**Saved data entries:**
◆ ◆ ◆ ◆

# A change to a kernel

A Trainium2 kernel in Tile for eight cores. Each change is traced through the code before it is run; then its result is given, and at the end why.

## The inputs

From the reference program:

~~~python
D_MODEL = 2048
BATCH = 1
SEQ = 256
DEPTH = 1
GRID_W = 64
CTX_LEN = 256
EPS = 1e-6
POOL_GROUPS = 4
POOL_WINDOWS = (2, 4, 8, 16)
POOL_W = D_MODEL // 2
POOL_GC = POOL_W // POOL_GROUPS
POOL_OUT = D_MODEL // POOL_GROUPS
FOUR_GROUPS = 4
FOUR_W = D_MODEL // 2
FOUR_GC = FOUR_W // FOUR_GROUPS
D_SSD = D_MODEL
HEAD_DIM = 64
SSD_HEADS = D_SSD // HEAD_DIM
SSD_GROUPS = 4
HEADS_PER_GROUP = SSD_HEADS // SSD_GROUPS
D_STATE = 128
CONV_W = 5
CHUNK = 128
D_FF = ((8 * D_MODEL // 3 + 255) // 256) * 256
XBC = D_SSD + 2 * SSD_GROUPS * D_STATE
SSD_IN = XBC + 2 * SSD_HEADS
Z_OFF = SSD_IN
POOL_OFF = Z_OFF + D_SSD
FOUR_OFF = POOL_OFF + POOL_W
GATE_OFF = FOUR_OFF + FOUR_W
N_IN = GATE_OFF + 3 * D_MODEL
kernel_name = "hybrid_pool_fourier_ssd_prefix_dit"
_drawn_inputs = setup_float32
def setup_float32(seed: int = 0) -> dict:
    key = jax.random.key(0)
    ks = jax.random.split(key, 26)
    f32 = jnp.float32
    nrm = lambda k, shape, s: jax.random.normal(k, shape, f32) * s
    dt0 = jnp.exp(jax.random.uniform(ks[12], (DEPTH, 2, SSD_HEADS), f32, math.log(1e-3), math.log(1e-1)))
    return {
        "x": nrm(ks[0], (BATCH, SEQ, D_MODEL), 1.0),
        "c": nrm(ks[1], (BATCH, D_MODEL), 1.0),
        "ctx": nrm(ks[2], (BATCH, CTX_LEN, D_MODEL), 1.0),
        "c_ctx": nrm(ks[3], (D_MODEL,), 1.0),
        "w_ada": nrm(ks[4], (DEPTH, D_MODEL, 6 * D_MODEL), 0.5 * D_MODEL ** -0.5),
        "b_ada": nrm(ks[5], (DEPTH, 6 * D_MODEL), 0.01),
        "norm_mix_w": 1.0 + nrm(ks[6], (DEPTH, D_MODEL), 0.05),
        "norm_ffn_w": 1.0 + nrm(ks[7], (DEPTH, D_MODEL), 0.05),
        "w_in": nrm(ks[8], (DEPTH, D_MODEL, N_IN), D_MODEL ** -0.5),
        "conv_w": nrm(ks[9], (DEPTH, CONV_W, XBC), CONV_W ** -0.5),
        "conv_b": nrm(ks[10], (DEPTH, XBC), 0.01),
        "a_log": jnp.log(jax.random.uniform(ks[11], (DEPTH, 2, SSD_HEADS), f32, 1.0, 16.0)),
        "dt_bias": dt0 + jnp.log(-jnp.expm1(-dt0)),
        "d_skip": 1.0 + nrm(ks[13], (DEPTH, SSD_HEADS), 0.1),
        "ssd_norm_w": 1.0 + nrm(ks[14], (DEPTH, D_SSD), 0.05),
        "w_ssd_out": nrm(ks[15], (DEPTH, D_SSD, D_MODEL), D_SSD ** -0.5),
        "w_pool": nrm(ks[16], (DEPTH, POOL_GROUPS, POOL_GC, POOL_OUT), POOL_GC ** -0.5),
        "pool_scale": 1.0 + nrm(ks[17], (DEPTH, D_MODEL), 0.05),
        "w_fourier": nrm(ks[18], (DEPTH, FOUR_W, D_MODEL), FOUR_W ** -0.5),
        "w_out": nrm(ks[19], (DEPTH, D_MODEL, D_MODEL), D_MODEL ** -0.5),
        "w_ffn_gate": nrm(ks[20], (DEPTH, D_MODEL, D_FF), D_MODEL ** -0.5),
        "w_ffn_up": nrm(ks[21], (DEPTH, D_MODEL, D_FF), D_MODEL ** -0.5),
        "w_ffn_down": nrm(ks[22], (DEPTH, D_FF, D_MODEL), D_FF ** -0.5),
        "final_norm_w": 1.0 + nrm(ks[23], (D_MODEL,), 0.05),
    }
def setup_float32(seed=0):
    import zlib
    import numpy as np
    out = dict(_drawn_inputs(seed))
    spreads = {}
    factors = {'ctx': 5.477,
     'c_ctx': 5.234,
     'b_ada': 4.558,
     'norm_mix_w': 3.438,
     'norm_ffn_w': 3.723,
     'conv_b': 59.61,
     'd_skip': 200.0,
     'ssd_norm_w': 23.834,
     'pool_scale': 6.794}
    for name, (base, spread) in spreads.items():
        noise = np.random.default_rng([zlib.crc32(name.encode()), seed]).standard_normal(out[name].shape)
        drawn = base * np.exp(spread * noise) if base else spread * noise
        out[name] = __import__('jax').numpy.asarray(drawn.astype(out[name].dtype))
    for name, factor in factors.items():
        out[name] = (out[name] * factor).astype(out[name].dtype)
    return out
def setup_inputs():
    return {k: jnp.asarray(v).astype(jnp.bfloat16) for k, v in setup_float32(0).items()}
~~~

◆ ◆ ◆ ◆

**Work instruction:** Reproduce every record, matching each line exactly.

**Solution:**
# A change to a kernel

A Trainium2 kernel in Tile for eight cores. Each change is traced through the code before it is run; then its result is given, and at the end why.

## The inputs

From the reference program:

~~~python
D_MODEL = 2048
BATCH = 1
SEQ = 256
DEPTH = 1
GRID_W = 64
CTX_LEN = 256
EPS = 1e-6
POOL_GROUPS = 4
POOL_WINDOWS = (2, 4, 8, 16)
POOL_W = D_MODEL // 2
POOL_GC = POOL_W // POOL_GROUPS
POOL_OUT = D_MODEL // POOL_GROUPS
FOUR_GROUPS = 4
FOUR_W = D_MODEL // 2
FOUR_GC = FOUR_W // FOUR_GROUPS
D_SSD = D_MODEL
HEAD_DIM = 64
SSD_HEADS = D_SSD // HEAD_DIM
SSD_GROUPS = 4
HEADS_PER_GROUP = SSD_HEADS // SSD_GROUPS
D_STATE = 128
CONV_W = 5
CHUNK = 128
D_FF = ((8 * D_MODEL // 3 + 255) // 256) * 256
XBC = D_SSD + 2 * SSD_GROUPS * D_STATE
SSD_IN = XBC + 2 * SSD_HEADS
Z_OFF = SSD_IN
POOL_OFF = Z_OFF + D_SSD
FOUR_OFF = POOL_OFF + POOL_W
GATE_OFF = FOUR_OFF + FOUR_W
N_IN = GATE_OFF + 3 * D_MODEL
kernel_name = "hybrid_pool_fourier_ssd_prefix_dit"
_drawn_inputs = setup_float32
def setup_float32(seed: int = 0) -> dict:
    key = jax.random.key(0)
    ks = jax.random.split(key, 26)
    f32 = jnp.float32
    nrm = lambda k, shape, s: jax.random.normal(k, shape, f32) * s
    dt0 = jnp.exp(jax.random.uniform(ks[12], (DEPTH, 2, SSD_HEADS), f32, math.log(1e-3), math.log(1e-1)))
    return {
        "x": nrm(ks[0], (BATCH, SEQ, D_MODEL), 1.0),
        "c": nrm(ks[1], (BATCH, D_MODEL), 1.0),
        "ctx": nrm(ks[2], (BATCH, CTX_LEN, D_MODEL), 1.0),
        "c_ctx": nrm(ks[3], (D_MODEL,), 1.0),
        "w_ada": nrm(ks[4], (DEPTH, D_MODEL, 6 * D_MODEL), 0.5 * D_MODEL ** -0.5),
        "b_ada": nrm(ks[5], (DEPTH, 6 * D_MODEL), 0.01),
        "norm_mix_w": 1.0 + nrm(ks[6], (DEPTH, D_MODEL), 0.05),
        "norm_ffn_w": 1.0 + nrm(ks[7], (DEPTH, D_MODEL), 0.05),
        "w_in": nrm(ks[8], (DEPTH, D_MODEL, N_IN), D_MODEL ** -0.5),
        "conv_w": nrm(ks[9], (DEPTH, CONV_W, XBC), CONV_W ** -0.5),
        "conv_b": nrm(ks[10], (DEPTH, XBC), 0.01),
        "a_log": jnp.log(jax.random.uniform(ks[11], (DEPTH, 2, SSD_HEADS), f32, 1.0, 16.0)),
        "dt_bias": dt0 + jnp.log(-jnp.expm1(-dt0)),
        "d_skip": 1.0 + nrm(ks[13], (DEPTH, SSD_HEADS), 0.1),
        "ssd_norm_w": 1.0 + nrm(ks[14], (DEPTH, D_SSD), 0.05),
        "w_ssd_out": nrm(ks[15], (DEPTH, D_SSD, D_MODEL), D_SSD ** -0.5),
        "w_pool": nrm(ks[16], (DEPTH, POOL_GROUPS, POOL_GC, POOL_OUT), POOL_GC ** -0.5),
        "pool_scale": 1.0 + nrm(ks[17], (DEPTH, D_MODEL), 0.05),
        "w_fourier": nrm(ks[18], (DEPTH, FOUR_W, D_MODEL), FOUR_W ** -0.5),
        "w_out": nrm(ks[19], (DEPTH, D_MODEL, D_MODEL), D_MODEL ** -0.5),
        "w_ffn_gate": nrm(ks[20], (DEPTH, D_MODEL, D_FF), D_MODEL ** -0.5),
        "w_ffn_up": nrm(ks[21], (DEPTH, D_MODEL, D_FF), D_MODEL ** -0.5),
        "w_ffn_down": nrm(ks[22], (DEPTH, D_FF, D_MODEL), D_FF ** -0.5),
        "final_norm_w": 1.0 + nrm(ks[23], (D_MODEL,), 0.05),
    }
def setup_float32(seed=0):
    import zlib
    import numpy as np
    out = dict(_drawn_inputs(seed))
    spreads = {}
    factors = {'ctx': 5.477,
     'c_ctx': 5.234,
     'b_ada': 4.558,
     'norm_mix_w': 3.438,
     'norm_ffn_w': 3.723,
     'conv_b': 59.61,
     'd_skip': 200.0,
     'ssd_norm_w': 23.834,
     'pool_scale': 6.794}
    for name, (base, spread) in spreads.items():
        noise = np.random.default_rng([zlib.crc32(name.encode()), seed]).standard_normal(out[name].shape)
        drawn = base * np.exp(spread * noise) if base else spread * noise
        out[name] = __import__('jax').numpy.asarray(drawn.astype(out[name].dtype))
    for name, factor in factors.items():
        out[name] = (out[name] * factor).astype(out[name].dtype)
    return out
def setup_inputs():
    return {k: jnp.asarray(v).astype(jnp.bfloat16) for k, v in setup_float32(0).items()}
~~~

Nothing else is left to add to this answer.